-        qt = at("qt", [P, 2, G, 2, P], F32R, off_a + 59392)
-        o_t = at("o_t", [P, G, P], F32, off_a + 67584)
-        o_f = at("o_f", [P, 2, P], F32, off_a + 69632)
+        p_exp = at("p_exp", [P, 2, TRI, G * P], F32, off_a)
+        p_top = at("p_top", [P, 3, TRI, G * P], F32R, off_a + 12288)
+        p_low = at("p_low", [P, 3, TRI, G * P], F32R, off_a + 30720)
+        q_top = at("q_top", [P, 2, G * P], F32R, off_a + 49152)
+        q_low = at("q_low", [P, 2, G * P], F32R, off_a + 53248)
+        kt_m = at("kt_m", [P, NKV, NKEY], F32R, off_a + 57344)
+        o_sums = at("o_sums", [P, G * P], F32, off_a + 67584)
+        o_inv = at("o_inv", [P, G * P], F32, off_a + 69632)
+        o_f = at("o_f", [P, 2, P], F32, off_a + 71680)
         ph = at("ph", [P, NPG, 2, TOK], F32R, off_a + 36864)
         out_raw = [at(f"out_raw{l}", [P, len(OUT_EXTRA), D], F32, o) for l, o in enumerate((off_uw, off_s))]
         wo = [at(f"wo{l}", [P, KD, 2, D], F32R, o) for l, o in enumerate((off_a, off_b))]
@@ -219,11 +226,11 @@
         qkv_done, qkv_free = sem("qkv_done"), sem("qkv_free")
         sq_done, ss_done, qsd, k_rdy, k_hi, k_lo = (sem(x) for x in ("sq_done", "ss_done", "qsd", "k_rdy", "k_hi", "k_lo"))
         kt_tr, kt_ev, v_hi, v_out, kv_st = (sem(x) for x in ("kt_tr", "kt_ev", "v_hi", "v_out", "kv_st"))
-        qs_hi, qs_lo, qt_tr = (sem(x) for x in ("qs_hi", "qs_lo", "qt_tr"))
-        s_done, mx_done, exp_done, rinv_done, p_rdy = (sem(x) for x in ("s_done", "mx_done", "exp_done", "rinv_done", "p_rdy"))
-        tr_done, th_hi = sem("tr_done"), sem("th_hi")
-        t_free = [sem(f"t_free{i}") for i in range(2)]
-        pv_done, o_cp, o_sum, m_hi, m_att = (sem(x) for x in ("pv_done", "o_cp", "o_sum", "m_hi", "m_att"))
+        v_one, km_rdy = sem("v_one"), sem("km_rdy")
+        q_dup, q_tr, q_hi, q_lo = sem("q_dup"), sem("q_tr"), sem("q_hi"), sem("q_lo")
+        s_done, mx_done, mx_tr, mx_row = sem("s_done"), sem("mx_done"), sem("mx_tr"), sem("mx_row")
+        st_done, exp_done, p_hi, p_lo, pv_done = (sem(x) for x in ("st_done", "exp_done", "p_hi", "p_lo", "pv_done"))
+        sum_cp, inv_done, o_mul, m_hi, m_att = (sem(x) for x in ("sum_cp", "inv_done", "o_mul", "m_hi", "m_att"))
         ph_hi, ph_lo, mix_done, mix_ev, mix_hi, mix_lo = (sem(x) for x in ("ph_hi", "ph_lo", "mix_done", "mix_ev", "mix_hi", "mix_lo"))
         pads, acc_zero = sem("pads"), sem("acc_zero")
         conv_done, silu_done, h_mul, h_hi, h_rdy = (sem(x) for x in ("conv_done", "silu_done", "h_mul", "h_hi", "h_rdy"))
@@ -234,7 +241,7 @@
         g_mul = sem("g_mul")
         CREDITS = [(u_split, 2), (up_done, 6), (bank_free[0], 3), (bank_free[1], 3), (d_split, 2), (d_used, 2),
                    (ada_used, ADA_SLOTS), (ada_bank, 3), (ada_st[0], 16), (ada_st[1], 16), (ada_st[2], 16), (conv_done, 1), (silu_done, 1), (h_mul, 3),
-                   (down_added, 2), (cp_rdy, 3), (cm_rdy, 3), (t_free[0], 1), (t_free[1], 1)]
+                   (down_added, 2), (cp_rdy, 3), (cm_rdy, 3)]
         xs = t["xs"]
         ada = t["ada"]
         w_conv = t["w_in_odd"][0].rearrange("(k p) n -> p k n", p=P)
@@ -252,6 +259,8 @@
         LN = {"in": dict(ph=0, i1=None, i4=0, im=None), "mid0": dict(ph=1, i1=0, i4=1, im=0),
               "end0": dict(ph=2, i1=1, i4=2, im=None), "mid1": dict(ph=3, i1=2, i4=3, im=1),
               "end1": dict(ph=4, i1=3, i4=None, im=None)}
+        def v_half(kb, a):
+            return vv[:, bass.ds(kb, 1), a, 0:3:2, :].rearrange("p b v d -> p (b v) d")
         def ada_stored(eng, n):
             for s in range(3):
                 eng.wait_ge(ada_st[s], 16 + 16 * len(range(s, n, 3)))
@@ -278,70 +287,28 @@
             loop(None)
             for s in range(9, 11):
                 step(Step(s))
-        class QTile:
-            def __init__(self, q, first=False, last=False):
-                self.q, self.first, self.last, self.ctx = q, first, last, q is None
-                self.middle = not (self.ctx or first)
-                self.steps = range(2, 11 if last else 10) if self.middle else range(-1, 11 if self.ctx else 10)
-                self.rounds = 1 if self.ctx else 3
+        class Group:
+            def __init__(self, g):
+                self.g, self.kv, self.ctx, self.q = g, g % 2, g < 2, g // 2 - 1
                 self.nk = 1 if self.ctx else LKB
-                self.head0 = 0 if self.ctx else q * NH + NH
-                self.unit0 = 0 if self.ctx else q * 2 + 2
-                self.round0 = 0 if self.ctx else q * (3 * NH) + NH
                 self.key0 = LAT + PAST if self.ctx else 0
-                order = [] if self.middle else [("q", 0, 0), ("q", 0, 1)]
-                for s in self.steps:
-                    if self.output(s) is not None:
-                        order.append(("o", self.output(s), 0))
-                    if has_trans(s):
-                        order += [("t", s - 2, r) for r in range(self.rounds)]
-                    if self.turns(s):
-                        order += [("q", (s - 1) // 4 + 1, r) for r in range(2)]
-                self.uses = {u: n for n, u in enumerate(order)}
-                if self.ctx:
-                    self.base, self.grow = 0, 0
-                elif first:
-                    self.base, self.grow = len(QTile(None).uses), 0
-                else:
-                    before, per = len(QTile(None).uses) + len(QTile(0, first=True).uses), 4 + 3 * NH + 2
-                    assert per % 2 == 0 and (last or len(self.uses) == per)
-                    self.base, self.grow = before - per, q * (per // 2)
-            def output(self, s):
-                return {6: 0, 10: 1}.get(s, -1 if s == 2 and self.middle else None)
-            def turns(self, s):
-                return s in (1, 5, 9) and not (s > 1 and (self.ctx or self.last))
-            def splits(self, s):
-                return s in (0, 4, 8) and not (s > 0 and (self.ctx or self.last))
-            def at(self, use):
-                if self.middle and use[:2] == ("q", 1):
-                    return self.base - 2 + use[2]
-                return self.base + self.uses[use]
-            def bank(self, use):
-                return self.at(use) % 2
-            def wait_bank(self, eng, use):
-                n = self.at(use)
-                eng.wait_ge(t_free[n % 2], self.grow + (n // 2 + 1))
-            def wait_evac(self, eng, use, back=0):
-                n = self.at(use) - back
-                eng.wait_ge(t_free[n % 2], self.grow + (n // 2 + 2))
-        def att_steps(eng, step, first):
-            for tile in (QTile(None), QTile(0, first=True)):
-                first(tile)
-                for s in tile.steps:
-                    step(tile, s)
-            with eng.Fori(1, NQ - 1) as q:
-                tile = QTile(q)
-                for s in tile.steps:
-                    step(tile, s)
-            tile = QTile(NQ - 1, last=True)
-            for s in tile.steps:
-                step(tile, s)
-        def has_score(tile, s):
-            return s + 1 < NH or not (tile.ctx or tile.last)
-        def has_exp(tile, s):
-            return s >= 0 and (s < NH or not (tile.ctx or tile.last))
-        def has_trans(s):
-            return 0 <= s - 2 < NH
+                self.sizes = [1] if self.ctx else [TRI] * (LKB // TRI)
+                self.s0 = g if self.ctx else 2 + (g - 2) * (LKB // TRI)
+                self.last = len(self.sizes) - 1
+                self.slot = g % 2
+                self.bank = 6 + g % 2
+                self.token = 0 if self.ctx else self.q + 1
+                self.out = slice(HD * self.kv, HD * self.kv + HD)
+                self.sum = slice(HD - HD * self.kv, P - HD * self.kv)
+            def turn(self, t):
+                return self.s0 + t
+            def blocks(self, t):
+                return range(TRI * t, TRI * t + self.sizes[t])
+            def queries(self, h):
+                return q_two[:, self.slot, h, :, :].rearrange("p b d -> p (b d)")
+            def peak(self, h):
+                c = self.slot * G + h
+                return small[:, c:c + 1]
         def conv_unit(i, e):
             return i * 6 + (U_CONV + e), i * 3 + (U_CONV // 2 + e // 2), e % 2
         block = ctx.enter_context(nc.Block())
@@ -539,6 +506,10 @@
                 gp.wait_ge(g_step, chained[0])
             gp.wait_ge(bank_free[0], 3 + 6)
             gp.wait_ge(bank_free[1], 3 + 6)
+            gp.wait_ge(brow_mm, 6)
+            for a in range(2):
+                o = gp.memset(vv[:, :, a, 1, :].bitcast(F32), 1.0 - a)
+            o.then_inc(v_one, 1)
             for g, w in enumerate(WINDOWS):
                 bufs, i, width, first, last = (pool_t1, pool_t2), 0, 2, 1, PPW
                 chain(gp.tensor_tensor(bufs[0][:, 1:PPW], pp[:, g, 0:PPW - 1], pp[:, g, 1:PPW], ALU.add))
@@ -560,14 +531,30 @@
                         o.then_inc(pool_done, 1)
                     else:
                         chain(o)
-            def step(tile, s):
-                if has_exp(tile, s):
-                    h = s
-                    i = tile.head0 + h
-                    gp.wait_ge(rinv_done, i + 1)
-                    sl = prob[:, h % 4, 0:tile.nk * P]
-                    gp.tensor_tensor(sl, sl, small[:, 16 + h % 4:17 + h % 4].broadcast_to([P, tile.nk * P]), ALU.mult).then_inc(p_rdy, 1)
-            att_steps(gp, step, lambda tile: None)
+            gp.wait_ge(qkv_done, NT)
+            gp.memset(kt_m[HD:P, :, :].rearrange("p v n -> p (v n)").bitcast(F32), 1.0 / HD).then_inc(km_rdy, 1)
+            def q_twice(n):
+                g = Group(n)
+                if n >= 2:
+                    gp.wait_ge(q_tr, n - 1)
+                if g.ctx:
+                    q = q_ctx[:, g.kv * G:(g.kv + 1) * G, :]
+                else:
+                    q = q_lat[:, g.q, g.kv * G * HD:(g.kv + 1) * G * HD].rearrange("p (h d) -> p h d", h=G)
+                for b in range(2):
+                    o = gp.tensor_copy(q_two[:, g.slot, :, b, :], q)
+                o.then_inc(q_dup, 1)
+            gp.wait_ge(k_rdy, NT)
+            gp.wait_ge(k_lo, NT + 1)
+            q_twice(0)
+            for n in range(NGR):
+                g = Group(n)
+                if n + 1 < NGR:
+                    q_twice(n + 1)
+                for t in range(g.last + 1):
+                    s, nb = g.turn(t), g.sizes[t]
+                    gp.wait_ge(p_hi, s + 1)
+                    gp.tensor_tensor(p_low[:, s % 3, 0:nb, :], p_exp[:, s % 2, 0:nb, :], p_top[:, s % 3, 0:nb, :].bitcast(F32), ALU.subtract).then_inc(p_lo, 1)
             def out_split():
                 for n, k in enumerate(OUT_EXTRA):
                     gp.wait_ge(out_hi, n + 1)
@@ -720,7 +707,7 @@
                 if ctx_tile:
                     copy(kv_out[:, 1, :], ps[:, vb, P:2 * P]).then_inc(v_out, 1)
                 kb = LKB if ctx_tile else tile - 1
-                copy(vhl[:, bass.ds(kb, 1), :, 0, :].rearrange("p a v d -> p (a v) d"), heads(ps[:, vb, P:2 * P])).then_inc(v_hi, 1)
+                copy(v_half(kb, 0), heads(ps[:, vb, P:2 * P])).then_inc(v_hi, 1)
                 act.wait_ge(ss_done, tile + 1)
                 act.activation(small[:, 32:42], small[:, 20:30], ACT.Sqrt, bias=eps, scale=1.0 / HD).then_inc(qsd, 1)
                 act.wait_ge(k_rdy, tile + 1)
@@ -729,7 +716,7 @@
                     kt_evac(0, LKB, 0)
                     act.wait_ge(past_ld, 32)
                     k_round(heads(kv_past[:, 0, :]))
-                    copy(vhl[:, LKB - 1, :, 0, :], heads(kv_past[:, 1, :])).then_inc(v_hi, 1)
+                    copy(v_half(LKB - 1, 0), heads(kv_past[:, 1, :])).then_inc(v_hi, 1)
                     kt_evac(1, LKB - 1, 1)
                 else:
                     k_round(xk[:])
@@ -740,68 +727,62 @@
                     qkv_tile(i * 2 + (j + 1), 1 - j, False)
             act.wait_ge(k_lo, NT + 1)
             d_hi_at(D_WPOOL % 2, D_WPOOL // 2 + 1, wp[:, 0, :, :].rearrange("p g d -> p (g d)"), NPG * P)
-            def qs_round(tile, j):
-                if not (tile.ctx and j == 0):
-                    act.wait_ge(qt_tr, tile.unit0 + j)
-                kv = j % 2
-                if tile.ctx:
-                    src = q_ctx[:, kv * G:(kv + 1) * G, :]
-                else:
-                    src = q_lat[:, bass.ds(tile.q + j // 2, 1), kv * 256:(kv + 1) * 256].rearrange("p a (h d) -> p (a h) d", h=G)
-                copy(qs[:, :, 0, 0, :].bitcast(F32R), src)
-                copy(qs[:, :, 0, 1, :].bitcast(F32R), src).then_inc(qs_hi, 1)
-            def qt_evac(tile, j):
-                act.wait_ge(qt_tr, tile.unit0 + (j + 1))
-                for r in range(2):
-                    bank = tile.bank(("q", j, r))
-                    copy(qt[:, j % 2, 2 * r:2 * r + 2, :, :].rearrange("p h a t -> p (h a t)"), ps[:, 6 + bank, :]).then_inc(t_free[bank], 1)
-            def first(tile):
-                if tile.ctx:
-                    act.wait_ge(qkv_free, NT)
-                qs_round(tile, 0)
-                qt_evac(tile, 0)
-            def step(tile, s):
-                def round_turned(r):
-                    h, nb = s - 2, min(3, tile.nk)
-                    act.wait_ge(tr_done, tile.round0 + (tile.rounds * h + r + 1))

┄┄┄┄┄┄┄┄┄┄┄┄┄┄┄┄┄┄┄┄

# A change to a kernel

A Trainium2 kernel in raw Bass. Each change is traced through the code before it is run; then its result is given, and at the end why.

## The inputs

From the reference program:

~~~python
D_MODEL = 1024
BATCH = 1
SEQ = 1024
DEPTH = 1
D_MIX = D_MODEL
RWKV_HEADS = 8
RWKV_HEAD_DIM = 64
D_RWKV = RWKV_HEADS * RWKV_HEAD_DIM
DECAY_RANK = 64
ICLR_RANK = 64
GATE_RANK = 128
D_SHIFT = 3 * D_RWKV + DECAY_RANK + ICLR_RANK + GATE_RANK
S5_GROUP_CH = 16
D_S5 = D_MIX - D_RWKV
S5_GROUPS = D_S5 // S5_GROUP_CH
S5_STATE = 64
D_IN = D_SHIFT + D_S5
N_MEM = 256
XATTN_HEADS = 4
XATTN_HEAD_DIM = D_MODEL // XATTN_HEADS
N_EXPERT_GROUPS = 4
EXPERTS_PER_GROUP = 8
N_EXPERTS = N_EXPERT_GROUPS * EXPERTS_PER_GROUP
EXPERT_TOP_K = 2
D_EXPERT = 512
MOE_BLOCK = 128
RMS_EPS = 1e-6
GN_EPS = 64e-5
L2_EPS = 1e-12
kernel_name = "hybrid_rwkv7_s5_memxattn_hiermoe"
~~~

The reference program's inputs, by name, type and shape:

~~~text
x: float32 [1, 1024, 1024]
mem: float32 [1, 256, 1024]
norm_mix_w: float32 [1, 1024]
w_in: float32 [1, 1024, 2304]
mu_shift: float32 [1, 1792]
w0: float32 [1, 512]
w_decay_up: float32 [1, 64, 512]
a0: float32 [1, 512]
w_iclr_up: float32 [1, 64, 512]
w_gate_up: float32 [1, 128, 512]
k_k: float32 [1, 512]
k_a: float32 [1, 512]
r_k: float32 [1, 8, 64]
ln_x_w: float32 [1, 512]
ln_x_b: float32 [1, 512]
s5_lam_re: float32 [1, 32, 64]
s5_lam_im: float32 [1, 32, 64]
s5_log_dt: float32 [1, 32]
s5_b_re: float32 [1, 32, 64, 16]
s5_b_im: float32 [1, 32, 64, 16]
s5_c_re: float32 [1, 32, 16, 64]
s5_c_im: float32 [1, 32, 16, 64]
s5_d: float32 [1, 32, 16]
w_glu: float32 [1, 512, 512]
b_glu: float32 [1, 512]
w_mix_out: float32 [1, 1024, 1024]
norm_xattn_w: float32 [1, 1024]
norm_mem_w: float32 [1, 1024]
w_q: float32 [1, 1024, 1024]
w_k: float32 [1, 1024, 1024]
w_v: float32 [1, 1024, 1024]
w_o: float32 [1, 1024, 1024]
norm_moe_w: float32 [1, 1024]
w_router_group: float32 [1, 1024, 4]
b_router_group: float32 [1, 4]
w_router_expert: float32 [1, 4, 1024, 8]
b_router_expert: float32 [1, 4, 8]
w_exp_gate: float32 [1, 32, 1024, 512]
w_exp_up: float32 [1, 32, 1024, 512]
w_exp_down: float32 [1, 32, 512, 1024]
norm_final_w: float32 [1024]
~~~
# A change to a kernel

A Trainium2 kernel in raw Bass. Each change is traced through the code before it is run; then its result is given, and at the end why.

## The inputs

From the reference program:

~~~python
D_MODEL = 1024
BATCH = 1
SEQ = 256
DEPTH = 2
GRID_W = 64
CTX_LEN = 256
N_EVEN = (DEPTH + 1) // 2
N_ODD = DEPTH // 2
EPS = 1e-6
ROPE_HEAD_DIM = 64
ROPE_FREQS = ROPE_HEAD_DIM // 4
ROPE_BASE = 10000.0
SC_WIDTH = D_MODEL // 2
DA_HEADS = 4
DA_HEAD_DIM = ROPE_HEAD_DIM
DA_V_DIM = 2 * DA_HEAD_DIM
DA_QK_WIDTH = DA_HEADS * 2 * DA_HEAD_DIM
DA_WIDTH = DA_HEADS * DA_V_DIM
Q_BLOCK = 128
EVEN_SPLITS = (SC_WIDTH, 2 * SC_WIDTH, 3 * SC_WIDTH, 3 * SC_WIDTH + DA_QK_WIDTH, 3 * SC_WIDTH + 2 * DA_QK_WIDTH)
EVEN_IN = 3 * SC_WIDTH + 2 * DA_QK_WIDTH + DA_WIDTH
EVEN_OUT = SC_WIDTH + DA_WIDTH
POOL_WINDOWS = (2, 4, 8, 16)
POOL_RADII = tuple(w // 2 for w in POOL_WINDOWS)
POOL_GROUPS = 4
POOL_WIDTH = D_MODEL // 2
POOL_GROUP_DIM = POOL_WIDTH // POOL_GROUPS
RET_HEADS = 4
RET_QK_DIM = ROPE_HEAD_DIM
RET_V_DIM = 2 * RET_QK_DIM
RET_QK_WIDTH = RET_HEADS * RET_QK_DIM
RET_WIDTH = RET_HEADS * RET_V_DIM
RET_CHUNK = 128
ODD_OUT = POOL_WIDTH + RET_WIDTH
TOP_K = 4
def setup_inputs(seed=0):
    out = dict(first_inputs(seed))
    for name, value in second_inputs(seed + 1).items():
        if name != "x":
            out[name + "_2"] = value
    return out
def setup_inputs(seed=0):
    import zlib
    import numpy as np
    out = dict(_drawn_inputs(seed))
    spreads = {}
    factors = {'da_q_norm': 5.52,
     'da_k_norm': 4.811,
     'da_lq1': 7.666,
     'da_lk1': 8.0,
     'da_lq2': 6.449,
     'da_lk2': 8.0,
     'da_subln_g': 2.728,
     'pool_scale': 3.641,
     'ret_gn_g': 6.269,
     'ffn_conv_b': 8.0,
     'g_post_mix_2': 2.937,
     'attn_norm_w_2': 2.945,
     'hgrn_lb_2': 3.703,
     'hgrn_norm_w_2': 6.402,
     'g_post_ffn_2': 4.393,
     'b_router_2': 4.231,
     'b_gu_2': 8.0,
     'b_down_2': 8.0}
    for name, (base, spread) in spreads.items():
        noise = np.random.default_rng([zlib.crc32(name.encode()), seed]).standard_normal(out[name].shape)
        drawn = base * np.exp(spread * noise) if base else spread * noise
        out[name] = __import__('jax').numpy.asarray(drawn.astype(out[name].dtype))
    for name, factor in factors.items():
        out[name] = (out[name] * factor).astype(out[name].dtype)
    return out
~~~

┄┄┄┄┄┄┄┄┄┄┄┄┄┄┄┄┄┄┄┄

- **ACTIVITY**: Going back over the entries above, copy word for word every line from the one that has "gp.wait_ge(bank_free[1], 3 + 6)" on through the one that has "tile.head0 + h".

- **WORKED SOLUTION**:
             gp.wait_ge(bank_free[1], 3 + 6)
+            gp.wait_ge(brow_mm, 6)
+            for a in range(2):
+                o = gp.memset(vv[:, :, a, 1, :].bitcast(F32), 1.0 - a)
+            o.then_inc(v_one, 1)
             for g, w in enumerate(WINDOWS):
                 bufs, i, width, first, last = (pool_t1, pool_t2), 0, 2, 1, PPW
                 chain(gp.tensor_tensor(bufs[0][:, 1:PPW], pp[:, g, 0:PPW - 1], pp[:, g, 1:PPW], ALU.add))
@@ -560,14 +531,30 @@
                         o.then_inc(pool_done, 1)
                     else:
                         chain(o)
-            def step(tile, s):
-                if has_exp(tile, s):
-                    h = s
-                    i = tile.head0 + h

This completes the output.